[Data extracted from a collection]
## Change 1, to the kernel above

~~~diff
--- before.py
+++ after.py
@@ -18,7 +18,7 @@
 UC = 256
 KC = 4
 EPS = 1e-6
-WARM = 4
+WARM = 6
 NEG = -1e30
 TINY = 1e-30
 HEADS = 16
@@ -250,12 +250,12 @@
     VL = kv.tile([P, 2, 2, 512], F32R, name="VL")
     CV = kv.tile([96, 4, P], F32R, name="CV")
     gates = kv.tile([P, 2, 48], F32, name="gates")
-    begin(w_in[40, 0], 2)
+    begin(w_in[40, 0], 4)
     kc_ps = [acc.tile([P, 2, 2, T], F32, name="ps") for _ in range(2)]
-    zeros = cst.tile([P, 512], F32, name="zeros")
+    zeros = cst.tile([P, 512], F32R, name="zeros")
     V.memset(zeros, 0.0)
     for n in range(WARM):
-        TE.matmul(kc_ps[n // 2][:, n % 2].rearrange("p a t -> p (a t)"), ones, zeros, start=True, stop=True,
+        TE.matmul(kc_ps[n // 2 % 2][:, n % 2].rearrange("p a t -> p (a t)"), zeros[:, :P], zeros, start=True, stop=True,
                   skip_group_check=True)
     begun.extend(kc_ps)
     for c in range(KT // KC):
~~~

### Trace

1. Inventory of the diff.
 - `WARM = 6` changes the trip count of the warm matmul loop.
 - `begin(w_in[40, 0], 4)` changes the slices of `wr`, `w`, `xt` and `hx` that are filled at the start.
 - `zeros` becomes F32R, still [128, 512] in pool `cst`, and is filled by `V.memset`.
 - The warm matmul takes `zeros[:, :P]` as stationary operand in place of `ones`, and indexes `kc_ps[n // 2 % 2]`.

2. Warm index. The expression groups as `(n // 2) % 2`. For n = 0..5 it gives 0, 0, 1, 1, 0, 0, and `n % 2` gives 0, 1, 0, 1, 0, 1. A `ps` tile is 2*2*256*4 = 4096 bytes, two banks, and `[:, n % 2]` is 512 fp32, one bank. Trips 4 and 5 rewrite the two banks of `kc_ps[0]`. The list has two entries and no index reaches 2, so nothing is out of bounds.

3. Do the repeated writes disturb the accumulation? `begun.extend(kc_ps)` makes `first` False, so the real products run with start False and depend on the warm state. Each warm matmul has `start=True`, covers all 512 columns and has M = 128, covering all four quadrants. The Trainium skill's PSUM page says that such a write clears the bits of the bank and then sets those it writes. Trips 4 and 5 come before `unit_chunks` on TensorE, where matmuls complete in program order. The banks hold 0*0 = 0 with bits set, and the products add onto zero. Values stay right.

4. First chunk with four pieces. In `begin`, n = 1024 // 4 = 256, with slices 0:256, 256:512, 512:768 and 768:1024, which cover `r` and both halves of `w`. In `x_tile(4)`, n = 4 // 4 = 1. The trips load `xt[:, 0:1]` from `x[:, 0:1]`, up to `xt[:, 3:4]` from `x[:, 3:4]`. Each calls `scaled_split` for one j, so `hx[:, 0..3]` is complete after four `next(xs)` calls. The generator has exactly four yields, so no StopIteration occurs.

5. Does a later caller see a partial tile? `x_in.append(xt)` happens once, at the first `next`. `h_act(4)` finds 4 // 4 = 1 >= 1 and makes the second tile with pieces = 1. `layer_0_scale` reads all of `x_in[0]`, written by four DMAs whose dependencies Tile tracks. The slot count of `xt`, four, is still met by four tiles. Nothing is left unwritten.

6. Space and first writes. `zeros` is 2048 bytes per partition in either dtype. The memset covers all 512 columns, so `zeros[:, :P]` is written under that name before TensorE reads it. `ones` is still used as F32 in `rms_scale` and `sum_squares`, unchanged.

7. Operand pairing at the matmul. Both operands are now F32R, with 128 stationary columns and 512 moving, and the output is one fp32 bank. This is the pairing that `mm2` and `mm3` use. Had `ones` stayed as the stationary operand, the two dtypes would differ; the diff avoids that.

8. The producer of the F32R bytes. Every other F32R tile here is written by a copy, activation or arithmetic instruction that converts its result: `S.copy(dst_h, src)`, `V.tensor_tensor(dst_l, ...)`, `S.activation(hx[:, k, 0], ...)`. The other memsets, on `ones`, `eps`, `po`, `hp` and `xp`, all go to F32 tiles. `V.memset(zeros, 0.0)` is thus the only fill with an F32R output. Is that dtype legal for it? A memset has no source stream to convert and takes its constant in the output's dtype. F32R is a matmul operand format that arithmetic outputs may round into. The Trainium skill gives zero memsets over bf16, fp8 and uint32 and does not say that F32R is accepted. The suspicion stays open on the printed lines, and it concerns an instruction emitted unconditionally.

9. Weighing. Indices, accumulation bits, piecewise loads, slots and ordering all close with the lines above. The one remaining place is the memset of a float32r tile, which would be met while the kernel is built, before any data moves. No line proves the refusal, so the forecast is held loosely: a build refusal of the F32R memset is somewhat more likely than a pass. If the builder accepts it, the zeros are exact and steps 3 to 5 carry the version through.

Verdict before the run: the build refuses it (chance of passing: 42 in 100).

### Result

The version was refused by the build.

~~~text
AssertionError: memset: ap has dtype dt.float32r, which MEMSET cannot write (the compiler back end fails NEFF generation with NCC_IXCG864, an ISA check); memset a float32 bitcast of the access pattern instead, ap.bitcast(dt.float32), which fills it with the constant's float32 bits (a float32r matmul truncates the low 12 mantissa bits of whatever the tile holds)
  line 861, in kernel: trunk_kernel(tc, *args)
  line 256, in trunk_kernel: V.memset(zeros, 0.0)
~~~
...
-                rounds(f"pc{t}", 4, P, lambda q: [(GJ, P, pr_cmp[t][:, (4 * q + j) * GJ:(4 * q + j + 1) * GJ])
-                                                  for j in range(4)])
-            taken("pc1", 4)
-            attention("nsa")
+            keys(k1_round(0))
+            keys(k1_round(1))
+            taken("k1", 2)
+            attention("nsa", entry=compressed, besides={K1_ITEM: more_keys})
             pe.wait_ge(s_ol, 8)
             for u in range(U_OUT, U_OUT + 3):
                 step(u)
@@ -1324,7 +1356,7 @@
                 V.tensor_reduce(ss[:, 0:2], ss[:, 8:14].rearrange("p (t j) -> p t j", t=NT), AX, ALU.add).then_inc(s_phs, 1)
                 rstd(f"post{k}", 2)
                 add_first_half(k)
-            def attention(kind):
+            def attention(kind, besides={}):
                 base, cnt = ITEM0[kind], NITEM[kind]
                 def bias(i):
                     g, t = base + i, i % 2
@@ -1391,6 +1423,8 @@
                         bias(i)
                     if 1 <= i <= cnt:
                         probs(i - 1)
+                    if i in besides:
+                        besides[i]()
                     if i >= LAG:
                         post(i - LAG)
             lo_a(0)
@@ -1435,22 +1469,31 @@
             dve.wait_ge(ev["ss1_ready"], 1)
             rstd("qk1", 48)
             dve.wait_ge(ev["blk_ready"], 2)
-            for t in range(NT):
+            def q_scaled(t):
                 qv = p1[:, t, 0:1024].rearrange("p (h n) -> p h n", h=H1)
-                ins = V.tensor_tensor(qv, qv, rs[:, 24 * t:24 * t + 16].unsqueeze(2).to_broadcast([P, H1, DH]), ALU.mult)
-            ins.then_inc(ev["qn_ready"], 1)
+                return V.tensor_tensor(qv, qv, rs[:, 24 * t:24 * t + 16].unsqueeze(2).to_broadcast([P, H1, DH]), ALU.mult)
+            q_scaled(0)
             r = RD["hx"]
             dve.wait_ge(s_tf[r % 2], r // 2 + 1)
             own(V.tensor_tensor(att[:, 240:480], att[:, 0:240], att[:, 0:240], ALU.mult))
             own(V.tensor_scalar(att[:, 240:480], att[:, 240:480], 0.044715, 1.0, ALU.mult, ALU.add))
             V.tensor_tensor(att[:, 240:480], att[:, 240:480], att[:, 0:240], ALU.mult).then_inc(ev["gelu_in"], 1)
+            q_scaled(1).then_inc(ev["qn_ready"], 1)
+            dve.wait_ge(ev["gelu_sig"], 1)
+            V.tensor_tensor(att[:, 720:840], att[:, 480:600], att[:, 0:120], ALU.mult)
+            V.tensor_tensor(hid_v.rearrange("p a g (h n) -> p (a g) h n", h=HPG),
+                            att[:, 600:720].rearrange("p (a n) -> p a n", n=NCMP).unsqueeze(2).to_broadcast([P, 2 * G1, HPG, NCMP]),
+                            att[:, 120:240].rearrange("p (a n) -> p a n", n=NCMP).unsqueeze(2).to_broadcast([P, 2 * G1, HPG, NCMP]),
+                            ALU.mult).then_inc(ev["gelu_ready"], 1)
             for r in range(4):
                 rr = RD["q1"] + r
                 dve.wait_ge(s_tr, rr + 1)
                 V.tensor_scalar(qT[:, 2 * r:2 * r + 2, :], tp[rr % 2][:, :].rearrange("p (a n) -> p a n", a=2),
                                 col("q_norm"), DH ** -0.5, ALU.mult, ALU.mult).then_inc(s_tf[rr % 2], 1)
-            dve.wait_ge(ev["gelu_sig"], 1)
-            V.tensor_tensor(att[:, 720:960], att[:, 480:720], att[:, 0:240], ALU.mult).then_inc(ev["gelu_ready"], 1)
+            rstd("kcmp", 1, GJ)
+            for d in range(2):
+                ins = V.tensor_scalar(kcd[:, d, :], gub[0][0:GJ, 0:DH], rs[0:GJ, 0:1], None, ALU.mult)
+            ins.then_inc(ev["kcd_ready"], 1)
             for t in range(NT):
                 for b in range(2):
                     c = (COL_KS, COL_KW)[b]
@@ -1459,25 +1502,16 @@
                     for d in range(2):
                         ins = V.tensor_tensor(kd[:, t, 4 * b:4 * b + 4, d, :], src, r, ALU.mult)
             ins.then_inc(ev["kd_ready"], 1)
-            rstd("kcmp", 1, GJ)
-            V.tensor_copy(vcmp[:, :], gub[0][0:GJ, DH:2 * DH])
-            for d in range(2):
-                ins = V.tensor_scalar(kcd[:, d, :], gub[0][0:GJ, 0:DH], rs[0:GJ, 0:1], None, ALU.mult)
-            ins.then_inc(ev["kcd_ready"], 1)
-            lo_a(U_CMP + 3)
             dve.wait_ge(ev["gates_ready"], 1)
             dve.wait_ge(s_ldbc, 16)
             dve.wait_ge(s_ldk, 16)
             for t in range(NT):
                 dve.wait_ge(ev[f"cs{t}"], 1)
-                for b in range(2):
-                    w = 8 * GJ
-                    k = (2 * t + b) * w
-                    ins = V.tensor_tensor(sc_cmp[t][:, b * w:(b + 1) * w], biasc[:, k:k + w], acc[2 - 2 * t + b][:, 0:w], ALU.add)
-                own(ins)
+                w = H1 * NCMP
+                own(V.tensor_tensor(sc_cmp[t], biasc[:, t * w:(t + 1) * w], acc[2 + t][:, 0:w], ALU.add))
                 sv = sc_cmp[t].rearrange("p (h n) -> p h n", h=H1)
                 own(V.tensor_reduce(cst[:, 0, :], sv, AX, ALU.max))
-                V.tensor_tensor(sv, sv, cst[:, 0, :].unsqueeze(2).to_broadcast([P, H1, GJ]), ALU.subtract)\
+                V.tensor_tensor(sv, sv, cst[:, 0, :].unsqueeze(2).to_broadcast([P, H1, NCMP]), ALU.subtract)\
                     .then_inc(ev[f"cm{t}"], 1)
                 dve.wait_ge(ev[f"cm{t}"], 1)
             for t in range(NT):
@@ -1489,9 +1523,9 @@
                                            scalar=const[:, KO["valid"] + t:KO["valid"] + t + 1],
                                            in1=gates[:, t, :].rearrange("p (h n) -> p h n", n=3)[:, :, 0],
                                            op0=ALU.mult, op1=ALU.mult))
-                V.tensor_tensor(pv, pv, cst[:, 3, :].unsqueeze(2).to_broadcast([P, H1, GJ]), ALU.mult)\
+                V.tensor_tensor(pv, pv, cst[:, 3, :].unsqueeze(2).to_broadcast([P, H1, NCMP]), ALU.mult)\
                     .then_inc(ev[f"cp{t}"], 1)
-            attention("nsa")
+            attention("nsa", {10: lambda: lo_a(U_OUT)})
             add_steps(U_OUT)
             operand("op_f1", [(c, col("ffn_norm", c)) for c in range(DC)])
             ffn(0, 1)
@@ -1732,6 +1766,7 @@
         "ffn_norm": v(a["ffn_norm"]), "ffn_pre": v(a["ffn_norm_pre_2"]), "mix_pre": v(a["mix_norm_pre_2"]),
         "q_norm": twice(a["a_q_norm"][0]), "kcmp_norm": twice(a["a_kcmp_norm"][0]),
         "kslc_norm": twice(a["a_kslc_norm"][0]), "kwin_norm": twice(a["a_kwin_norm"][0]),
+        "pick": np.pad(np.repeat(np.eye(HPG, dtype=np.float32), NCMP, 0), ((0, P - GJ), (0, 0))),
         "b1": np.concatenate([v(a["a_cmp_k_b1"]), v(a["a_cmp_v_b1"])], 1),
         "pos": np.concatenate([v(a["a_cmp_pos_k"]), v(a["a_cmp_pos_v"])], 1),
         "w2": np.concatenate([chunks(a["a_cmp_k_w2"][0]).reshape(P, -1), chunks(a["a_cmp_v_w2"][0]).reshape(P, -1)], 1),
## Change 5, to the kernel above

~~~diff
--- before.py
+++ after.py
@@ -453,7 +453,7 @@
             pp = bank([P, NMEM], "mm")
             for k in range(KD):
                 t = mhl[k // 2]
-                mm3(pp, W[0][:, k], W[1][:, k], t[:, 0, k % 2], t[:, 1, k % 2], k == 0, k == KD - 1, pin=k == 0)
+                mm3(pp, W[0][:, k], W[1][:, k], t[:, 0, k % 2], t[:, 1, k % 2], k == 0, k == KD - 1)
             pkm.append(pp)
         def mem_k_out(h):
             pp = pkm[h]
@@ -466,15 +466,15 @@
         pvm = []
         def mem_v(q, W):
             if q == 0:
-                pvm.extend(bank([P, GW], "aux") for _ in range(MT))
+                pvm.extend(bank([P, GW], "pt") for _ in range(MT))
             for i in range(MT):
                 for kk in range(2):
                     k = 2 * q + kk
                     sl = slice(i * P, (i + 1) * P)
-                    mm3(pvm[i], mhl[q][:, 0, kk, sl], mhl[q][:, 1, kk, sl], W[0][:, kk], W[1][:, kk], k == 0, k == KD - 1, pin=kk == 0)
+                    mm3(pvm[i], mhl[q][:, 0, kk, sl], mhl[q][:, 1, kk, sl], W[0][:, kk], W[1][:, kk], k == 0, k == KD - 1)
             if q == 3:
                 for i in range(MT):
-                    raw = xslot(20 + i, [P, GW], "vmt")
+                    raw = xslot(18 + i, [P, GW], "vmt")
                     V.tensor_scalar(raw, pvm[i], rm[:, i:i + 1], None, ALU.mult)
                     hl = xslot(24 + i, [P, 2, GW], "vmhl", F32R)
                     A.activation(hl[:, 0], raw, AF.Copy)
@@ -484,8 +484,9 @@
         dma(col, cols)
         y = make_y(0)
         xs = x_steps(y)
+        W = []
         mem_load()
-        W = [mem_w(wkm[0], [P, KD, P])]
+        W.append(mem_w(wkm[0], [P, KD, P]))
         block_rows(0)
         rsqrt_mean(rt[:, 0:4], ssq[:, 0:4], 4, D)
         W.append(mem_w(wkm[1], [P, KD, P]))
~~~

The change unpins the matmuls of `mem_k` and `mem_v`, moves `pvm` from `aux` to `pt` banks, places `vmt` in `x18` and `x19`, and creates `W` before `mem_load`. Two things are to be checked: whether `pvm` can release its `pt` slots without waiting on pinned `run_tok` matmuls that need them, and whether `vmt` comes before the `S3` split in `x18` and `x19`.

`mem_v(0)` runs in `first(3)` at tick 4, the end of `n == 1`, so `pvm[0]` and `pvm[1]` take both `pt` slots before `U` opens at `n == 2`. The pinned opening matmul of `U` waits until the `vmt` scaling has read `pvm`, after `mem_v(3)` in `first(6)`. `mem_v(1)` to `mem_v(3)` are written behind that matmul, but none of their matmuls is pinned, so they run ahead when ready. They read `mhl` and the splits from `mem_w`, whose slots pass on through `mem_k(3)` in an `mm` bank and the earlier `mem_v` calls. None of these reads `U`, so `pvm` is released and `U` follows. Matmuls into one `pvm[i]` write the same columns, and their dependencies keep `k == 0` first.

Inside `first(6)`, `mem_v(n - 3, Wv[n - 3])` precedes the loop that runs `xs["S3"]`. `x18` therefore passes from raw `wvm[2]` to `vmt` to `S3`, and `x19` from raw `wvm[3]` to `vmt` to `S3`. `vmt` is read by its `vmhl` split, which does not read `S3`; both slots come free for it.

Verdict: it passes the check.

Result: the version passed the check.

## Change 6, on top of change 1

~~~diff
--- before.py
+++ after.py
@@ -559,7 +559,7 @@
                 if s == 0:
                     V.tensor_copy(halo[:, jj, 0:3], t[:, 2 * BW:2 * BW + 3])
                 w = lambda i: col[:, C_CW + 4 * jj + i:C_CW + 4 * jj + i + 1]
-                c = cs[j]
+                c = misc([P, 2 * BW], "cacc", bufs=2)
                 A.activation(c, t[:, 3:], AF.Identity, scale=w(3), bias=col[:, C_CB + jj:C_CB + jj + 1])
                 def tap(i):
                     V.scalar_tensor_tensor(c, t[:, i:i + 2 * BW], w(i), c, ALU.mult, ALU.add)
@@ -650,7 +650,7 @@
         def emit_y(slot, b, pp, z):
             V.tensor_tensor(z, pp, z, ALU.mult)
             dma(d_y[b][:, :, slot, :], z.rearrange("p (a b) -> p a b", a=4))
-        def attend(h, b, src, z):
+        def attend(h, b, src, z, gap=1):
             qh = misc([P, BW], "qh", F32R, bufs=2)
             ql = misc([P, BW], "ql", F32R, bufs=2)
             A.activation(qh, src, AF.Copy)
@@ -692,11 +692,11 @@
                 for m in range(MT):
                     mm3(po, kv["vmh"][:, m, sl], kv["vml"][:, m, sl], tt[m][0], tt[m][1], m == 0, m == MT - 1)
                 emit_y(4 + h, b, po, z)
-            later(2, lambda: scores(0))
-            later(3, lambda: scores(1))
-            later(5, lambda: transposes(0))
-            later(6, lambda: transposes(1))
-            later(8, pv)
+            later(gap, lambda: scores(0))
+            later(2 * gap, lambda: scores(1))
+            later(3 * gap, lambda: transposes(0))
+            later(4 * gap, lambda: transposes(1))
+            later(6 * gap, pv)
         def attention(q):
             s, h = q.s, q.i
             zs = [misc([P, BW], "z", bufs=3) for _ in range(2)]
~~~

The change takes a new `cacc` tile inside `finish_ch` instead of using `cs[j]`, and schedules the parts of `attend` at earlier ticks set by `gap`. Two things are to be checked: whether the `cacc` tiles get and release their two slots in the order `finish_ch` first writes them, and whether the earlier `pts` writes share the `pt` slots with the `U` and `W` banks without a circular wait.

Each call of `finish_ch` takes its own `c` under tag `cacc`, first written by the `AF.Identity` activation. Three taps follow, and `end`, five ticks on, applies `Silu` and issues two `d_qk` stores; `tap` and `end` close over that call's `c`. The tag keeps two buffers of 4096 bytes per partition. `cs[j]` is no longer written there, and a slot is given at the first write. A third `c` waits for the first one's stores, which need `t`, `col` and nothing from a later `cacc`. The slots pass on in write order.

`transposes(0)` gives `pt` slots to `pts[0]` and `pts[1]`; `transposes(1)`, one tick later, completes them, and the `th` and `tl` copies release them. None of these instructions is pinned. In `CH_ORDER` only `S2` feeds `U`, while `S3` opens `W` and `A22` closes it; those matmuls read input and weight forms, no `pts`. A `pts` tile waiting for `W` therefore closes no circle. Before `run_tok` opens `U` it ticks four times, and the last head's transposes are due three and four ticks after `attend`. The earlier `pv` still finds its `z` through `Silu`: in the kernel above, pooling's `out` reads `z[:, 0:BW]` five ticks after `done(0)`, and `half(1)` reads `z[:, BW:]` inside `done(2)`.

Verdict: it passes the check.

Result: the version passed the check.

> **What you need to do**:
From the records above, pull out every line containing the word "filled".

> **Result for this exercise**:
 - `begin(w_in[40, 0], 4)` changes the slices of `wr`, `w`, `xt` and `hx` that are filled at the start.
 - `zeros` becomes F32R, still [128, 512] in pool `cst`, and is filled by `V.memset`.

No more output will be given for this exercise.